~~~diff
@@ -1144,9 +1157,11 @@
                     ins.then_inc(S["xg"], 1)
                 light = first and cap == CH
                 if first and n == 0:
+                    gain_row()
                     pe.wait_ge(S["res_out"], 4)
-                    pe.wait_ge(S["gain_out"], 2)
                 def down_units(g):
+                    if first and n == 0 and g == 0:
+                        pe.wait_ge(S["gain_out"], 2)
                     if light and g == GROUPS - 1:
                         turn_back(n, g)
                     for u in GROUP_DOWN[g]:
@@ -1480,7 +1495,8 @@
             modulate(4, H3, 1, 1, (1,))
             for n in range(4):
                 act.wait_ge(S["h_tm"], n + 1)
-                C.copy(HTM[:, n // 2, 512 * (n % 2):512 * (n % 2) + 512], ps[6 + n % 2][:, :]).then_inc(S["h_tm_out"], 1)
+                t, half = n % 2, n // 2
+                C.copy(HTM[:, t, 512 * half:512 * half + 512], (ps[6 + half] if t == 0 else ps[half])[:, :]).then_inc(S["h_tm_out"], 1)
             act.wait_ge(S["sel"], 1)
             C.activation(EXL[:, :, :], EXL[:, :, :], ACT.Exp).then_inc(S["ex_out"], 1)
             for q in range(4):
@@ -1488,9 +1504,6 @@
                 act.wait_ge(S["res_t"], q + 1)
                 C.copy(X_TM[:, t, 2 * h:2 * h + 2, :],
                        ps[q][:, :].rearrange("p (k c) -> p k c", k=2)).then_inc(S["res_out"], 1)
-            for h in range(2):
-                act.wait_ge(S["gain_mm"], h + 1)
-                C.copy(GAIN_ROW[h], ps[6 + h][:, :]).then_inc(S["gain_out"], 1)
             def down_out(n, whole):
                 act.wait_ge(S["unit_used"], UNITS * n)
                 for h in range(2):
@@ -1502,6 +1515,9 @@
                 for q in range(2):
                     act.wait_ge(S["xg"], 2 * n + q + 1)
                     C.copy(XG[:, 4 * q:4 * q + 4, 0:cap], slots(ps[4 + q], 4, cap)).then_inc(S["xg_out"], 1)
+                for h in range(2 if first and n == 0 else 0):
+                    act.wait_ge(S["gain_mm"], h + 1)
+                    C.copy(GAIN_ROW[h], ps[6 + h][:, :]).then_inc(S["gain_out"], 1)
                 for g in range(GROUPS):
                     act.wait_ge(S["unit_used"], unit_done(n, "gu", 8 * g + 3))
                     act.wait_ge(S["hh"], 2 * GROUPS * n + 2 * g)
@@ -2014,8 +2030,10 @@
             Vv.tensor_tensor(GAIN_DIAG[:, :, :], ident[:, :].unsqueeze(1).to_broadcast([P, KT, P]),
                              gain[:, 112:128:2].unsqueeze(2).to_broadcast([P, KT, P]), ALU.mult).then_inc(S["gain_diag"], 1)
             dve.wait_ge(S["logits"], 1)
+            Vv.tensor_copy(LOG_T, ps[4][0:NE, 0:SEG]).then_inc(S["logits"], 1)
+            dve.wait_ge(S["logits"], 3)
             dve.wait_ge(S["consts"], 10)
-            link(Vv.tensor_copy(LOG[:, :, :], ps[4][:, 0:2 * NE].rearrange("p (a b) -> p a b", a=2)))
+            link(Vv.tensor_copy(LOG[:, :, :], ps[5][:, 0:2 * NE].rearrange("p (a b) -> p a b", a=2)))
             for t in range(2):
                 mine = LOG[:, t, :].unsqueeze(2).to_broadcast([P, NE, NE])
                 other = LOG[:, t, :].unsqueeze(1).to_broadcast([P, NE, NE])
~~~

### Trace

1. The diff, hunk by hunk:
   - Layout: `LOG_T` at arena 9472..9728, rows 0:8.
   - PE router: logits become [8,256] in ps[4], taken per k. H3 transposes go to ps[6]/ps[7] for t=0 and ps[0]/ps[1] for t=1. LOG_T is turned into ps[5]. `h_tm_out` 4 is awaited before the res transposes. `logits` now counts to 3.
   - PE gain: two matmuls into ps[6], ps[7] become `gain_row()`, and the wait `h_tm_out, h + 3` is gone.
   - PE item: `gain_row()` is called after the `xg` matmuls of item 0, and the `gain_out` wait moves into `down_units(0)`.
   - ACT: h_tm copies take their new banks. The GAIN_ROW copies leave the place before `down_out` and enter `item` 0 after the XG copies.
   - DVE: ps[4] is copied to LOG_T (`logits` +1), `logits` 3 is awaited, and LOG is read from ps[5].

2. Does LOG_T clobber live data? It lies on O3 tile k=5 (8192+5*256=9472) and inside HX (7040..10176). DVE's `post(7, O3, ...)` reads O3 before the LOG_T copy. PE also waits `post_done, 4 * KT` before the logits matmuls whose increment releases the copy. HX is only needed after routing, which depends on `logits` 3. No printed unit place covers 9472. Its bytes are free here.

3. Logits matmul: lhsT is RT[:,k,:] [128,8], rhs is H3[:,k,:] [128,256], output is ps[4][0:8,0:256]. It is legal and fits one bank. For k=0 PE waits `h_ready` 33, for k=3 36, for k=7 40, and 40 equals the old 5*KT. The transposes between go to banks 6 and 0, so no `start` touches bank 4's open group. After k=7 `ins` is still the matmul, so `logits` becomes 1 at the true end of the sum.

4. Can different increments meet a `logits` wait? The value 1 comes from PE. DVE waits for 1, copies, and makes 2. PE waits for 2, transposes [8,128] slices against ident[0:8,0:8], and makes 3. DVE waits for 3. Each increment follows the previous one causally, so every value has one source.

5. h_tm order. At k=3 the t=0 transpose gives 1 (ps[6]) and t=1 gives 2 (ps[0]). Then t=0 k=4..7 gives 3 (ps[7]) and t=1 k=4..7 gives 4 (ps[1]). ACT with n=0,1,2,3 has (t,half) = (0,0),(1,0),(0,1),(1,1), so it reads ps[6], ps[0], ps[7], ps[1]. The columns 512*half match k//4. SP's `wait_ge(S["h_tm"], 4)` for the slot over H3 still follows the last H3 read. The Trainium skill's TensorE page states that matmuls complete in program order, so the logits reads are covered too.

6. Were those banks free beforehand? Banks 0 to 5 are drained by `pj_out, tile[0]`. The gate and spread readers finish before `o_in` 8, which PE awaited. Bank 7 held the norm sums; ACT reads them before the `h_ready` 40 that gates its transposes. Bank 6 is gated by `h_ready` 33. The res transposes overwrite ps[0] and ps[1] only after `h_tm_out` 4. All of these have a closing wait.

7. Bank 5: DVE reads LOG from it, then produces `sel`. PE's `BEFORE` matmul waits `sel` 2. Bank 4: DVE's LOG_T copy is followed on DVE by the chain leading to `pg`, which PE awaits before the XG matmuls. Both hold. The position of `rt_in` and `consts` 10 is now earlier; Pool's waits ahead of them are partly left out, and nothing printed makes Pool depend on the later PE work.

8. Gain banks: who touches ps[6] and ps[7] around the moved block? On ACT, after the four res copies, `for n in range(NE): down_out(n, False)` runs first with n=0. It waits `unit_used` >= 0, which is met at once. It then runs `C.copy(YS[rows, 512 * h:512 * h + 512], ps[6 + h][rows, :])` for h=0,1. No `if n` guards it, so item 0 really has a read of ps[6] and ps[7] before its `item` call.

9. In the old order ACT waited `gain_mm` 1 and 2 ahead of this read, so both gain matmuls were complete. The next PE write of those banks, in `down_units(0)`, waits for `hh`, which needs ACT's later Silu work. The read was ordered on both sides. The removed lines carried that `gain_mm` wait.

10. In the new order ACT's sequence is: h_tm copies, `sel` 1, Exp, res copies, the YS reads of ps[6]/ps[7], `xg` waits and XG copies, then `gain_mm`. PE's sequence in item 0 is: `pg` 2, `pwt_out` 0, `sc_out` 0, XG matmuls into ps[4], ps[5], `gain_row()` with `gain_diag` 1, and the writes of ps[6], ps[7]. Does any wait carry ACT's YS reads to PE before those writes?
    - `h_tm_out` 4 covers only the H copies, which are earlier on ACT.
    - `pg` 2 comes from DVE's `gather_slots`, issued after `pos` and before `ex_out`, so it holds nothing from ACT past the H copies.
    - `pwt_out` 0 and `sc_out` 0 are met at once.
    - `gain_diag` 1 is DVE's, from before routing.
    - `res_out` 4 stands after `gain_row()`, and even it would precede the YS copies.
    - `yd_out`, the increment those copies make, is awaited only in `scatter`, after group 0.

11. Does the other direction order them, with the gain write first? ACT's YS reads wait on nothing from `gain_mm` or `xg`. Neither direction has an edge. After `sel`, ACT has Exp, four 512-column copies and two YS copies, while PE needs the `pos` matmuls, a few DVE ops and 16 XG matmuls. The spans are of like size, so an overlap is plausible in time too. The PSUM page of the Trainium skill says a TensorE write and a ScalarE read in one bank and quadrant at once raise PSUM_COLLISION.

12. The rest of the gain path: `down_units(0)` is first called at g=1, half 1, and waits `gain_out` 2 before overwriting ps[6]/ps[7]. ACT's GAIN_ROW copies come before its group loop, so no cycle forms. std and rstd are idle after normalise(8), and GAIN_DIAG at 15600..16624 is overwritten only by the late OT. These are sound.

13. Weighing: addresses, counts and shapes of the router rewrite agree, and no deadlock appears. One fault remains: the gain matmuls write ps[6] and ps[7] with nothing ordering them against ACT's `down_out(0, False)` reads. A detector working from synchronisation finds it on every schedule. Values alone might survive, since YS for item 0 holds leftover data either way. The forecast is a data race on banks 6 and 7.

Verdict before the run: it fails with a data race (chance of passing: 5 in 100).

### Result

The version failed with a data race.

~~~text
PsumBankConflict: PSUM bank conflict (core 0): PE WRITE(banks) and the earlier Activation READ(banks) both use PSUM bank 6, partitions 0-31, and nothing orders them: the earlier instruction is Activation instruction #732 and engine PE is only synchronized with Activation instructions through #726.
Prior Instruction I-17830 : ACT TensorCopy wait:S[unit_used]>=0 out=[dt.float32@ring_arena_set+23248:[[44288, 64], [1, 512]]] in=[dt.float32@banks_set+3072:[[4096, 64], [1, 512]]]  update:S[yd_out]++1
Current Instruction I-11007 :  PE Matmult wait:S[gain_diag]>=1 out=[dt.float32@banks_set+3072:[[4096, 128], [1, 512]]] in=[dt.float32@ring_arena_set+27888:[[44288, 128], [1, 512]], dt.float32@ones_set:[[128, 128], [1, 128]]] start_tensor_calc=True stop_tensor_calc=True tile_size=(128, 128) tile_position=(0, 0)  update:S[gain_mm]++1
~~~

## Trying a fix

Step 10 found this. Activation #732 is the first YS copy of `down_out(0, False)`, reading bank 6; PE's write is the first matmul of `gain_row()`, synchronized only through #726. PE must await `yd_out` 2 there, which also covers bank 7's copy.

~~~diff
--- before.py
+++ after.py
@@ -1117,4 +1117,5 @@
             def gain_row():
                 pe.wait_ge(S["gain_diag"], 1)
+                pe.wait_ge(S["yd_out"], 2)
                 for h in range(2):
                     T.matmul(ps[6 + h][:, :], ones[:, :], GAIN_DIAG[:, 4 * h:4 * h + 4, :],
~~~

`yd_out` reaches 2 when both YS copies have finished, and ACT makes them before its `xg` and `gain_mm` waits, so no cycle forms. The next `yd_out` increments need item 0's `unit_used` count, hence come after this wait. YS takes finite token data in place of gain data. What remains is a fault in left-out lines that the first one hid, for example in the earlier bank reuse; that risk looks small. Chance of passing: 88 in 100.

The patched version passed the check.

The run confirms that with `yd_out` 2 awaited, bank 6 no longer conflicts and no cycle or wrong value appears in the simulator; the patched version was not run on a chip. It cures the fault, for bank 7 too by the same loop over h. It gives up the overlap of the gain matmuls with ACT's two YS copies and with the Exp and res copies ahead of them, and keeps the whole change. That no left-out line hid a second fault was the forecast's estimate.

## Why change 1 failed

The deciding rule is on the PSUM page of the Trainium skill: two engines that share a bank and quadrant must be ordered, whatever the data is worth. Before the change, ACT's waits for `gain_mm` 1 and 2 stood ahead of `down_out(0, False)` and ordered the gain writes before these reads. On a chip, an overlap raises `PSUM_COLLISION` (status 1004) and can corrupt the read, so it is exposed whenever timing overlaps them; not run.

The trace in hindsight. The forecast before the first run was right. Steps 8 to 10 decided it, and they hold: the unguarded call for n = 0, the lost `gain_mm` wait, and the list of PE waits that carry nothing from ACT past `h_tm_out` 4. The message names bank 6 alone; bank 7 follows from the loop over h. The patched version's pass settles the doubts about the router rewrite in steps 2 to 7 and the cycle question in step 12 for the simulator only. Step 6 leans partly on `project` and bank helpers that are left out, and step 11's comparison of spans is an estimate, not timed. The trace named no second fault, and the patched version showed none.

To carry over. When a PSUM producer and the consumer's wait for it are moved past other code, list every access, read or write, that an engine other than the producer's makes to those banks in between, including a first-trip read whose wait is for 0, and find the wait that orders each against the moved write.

§ **Assigned task**
Please report all lines in the entries where "called" appears.

§ **Written solution**
   - PE item: `gain_row()` is called after the `xg` matmuls of item 0, and the `gain_out` wait moves into `down_units(0)`.
12. The rest of the gain path: `down_units(0)` is first called at g=1, half 1, and waits `gain_out` 2 before overwriting ps[6]/ps[7]. ACT's GAIN_ROW copies come before its group loop, so no cycle forms. std and rstd are idle after normalise(8), and GAIN_DIAG at 15600..16624 is overwritten only by the late OT. These are sound.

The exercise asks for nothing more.